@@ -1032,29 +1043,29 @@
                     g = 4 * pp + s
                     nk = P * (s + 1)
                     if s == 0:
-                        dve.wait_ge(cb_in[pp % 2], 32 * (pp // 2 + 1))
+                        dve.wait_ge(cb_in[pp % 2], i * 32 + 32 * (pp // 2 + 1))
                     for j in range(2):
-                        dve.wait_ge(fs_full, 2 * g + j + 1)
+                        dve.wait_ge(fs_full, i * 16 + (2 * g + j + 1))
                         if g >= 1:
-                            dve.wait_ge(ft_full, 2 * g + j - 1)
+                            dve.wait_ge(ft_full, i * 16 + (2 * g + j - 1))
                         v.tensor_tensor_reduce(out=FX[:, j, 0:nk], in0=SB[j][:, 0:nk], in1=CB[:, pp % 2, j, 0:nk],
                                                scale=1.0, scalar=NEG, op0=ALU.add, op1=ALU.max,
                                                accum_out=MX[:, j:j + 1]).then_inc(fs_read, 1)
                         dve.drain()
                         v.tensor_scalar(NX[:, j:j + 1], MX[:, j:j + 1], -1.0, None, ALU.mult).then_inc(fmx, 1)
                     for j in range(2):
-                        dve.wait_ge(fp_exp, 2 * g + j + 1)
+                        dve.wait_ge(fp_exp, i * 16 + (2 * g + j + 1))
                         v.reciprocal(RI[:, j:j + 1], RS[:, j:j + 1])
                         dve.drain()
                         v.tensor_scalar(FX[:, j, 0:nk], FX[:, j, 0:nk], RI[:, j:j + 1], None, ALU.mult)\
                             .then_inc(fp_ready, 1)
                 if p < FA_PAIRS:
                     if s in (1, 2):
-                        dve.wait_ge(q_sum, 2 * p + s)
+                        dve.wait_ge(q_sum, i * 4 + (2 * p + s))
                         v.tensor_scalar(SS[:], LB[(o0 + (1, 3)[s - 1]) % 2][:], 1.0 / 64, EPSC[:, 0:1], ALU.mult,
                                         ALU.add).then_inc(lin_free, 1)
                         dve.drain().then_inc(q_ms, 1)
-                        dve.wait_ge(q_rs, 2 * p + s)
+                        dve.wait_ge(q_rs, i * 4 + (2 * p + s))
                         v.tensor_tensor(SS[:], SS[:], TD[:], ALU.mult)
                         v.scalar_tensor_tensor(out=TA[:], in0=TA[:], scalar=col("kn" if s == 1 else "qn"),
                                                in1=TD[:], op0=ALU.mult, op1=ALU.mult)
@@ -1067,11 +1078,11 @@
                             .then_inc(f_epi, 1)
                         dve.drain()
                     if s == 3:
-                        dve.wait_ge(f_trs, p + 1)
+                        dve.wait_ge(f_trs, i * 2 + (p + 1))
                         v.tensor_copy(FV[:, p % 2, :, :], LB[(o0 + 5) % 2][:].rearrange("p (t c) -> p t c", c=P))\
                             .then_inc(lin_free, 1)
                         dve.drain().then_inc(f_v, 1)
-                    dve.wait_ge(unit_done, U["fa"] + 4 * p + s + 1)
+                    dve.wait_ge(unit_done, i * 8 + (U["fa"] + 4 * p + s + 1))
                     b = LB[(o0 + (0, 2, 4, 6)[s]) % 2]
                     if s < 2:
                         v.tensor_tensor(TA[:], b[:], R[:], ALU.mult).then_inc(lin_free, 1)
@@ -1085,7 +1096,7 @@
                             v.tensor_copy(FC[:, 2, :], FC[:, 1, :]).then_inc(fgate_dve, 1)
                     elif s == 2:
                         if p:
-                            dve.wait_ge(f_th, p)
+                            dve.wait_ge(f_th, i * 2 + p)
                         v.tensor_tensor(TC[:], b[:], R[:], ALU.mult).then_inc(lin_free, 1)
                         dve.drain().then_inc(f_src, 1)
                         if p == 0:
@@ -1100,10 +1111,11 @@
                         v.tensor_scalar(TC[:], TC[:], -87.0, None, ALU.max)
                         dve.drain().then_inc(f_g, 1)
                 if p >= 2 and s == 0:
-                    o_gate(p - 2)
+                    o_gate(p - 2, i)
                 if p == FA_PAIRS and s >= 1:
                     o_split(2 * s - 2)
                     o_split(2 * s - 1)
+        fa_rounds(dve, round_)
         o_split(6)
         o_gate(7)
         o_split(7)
---*---
▸ **Task item**:
Retype each line of the data exactly as it reads.

▸ **Answer to this task**:
@@ -1032,29 +1043,29 @@
                     g = 4 * pp + s
                     nk = P * (s + 1)
                     if s == 0:
-                        dve.wait_ge(cb_in[pp % 2], 32 * (pp // 2 + 1))
+                        dve.wait_ge(cb_in[pp % 2], i * 32 + 32 * (pp // 2 + 1))
                     for j in range(2):
-                        dve.wait_ge(fs_full, 2 * g + j + 1)
+                        dve.wait_ge(fs_full, i * 16 + (2 * g + j + 1))
                         if g >= 1:
-                            dve.wait_ge(ft_full, 2 * g + j - 1)
+                            dve.wait_ge(ft_full, i * 16 + (2 * g + j - 1))
                         v.tensor_tensor_reduce(out=FX[:, j, 0:nk], in0=SB[j][:, 0:nk], in1=CB[:, pp % 2, j, 0:nk],
                                                scale=1.0, scalar=NEG, op0=ALU.add, op1=ALU.max,
                                                accum_out=MX[:, j:j + 1]).then_inc(fs_read, 1)
                         dve.drain()
                         v.tensor_scalar(NX[:, j:j + 1], MX[:, j:j + 1], -1.0, None, ALU.mult).then_inc(fmx, 1)
                     for j in range(2):
-                        dve.wait_ge(fp_exp, 2 * g + j + 1)
+                        dve.wait_ge(fp_exp, i * 16 + (2 * g + j + 1))
                         v.reciprocal(RI[:, j:j + 1], RS[:, j:j + 1])
                         dve.drain()
                         v.tensor_scalar(FX[:, j, 0:nk], FX[:, j, 0:nk], RI[:, j:j + 1], None, ALU.mult)\
                             .then_inc(fp_ready, 1)
                 if p < FA_PAIRS:
                     if s in (1, 2):
-                        dve.wait_ge(q_sum, 2 * p + s)
+                        dve.wait_ge(q_sum, i * 4 + (2 * p + s))
                         v.tensor_scalar(SS[:], LB[(o0 + (1, 3)[s - 1]) % 2][:], 1.0 / 64, EPSC[:, 0:1], ALU.mult,
                                         ALU.add).then_inc(lin_free, 1)
                         dve.drain().then_inc(q_ms, 1)
-                        dve.wait_ge(q_rs, 2 * p + s)
+                        dve.wait_ge(q_rs, i * 4 + (2 * p + s))
                         v.tensor_tensor(SS[:], SS[:], TD[:], ALU.mult)
                         v.scalar_tensor_tensor(out=TA[:], in0=TA[:], scalar=col("kn" if s == 1 else "qn"),
                                                in1=TD[:], op0=ALU.mult, op1=ALU.mult)
@@ -1067,11 +1078,11 @@
                             .then_inc(f_epi, 1)
                         dve.drain()
                     if s == 3:
-                        dve.wait_ge(f_trs, p + 1)
+                        dve.wait_ge(f_trs, i * 2 + (p + 1))
                         v.tensor_copy(FV[:, p % 2, :, :], LB[(o0 + 5) % 2][:].rearrange("p (t c) -> p t c", c=P))\
                             .then_inc(lin_free, 1)
                         dve.drain().then_inc(f_v, 1)
-                    dve.wait_ge(unit_done, U["fa"] + 4 * p + s + 1)
+                    dve.wait_ge(unit_done, i * 8 + (U["fa"] + 4 * p + s + 1))
                     b = LB[(o0 + (0, 2, 4, 6)[s]) % 2]
                     if s < 2:
                         v.tensor_tensor(TA[:], b[:], R[:], ALU.mult).then_inc(lin_free, 1)
@@ -1085,7 +1096,7 @@
                             v.tensor_copy(FC[:, 2, :], FC[:, 1, :]).then_inc(fgate_dve, 1)
                     elif s == 2:
                         if p:
-                            dve.wait_ge(f_th, p)
+                            dve.wait_ge(f_th, i * 2 + p)
                         v.tensor_tensor(TC[:], b[:], R[:], ALU.mult).then_inc(lin_free, 1)
                         dve.drain().then_inc(f_src, 1)
                         if p == 0:
@@ -1100,10 +1111,11 @@
                         v.tensor_scalar(TC[:], TC[:], -87.0, None, ALU.max)
                         dve.drain().then_inc(f_g, 1)
                 if p >= 2 and s == 0:
-                    o_gate(p - 2)
+                    o_gate(p - 2, i)
                 if p == FA_PAIRS and s >= 1:
                     o_split(2 * s - 2)
                     o_split(2 * s - 1)
+        fa_rounds(dve, round_)
         o_split(6)
         o_gate(7)
         o_split(7)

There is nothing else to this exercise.